● Problem description:
Would you repeat, exactly as given, the line with "Current Instruction I-2366" and every line after it to the end of the entries?
(Beginning of Entries shown)
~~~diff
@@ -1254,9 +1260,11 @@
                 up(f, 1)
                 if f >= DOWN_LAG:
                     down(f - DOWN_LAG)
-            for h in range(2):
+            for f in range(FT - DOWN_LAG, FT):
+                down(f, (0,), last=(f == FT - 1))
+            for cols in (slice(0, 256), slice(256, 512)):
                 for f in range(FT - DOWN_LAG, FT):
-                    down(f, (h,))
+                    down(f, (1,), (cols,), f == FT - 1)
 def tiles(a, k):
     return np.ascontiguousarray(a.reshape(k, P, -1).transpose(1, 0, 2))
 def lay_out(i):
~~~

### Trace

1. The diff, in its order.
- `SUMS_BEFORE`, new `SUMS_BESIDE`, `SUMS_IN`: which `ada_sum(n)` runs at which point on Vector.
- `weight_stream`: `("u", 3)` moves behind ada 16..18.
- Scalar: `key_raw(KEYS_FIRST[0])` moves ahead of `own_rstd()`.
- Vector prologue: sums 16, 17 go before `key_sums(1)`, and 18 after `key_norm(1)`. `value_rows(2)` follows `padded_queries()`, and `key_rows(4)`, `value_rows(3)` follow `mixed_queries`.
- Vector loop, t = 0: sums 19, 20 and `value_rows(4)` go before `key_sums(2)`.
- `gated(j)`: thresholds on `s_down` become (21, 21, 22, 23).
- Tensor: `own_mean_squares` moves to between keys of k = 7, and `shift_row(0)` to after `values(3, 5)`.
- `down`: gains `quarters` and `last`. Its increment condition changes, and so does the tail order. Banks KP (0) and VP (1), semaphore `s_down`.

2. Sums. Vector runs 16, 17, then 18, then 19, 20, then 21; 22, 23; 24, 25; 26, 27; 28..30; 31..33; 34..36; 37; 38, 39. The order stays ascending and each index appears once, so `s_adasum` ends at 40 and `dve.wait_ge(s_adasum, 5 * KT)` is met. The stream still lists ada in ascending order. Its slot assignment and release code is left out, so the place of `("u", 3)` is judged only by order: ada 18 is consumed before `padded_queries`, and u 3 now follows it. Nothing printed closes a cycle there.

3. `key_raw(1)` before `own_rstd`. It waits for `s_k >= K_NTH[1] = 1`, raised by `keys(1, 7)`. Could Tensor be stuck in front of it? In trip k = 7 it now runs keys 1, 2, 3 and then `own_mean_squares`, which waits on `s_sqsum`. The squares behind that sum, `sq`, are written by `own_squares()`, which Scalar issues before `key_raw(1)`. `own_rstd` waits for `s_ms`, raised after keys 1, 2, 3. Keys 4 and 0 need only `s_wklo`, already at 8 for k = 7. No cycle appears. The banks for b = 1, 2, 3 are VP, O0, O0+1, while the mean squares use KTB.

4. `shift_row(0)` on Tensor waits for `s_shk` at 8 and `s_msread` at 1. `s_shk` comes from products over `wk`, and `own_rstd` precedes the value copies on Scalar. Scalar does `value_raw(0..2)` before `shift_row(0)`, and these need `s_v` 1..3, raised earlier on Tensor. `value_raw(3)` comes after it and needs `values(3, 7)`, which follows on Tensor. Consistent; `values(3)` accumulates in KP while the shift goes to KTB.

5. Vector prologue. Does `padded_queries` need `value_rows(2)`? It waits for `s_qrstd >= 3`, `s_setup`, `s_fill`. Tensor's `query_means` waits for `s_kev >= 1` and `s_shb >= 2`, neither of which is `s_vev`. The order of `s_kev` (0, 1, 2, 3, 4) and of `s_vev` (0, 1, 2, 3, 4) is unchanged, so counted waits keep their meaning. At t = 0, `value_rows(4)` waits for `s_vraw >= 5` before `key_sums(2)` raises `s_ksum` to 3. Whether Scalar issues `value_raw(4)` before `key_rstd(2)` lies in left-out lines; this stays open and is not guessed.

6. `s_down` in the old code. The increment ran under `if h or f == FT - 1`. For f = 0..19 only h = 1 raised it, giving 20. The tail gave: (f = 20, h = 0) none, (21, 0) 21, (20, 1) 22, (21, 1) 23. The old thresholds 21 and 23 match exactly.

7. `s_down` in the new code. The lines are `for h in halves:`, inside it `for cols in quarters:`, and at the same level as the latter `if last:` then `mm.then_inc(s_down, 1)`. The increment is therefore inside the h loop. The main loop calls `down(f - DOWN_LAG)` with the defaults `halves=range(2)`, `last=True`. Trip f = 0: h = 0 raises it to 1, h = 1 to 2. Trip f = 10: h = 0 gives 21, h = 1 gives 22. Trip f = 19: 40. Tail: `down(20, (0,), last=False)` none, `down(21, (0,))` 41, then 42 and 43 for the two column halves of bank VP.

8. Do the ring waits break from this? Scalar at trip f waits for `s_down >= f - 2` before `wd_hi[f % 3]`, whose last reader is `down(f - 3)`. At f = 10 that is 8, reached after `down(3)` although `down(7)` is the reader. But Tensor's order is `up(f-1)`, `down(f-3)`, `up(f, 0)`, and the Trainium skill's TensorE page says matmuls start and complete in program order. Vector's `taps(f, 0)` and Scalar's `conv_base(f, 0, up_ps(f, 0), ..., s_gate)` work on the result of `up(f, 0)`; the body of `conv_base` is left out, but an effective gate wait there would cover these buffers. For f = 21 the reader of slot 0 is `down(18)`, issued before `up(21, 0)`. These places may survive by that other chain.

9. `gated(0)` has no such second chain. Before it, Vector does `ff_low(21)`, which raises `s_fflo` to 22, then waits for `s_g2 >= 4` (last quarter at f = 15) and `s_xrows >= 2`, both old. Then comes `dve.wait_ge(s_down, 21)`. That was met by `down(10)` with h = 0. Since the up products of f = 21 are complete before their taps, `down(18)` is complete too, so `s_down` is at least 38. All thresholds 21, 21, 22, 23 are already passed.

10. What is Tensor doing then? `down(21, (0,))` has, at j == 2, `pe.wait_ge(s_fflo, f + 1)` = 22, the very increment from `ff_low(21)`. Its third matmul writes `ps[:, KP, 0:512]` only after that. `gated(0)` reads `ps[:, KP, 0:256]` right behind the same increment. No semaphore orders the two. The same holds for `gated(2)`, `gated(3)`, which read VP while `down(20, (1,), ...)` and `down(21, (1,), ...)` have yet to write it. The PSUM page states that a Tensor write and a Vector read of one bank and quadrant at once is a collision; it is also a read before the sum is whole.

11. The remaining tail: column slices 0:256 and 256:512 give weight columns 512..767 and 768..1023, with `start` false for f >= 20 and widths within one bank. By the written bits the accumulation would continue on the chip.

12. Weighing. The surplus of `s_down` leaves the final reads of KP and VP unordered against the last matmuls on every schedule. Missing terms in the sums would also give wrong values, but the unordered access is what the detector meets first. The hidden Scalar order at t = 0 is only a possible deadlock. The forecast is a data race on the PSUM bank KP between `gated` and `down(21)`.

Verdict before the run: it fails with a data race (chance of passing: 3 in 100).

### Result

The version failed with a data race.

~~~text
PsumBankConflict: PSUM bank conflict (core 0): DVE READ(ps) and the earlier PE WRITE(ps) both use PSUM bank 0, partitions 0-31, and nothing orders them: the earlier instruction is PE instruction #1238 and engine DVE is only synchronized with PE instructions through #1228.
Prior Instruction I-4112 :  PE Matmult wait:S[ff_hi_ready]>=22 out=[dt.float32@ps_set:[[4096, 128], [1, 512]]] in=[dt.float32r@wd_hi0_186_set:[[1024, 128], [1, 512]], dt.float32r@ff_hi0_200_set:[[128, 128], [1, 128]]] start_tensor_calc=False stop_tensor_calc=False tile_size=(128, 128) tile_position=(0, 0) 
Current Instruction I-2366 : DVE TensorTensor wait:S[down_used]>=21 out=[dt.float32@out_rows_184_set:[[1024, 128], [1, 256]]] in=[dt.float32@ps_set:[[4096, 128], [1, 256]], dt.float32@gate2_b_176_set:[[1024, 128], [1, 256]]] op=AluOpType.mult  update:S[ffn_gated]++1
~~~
(End of Entries shown)
● Expected answer:
Current Instruction I-2366 : DVE TensorTensor wait:S[down_used]>=21 out=[dt.float32@out_rows_184_set:[[1024, 128], [1, 256]]] in=[dt.float32@ps_set:[[4096, 128], [1, 256]], dt.float32@gate2_b_176_set:[[1024, 128], [1, 256]]] op=AluOpType.mult  update:S[ffn_gated]++1
~~~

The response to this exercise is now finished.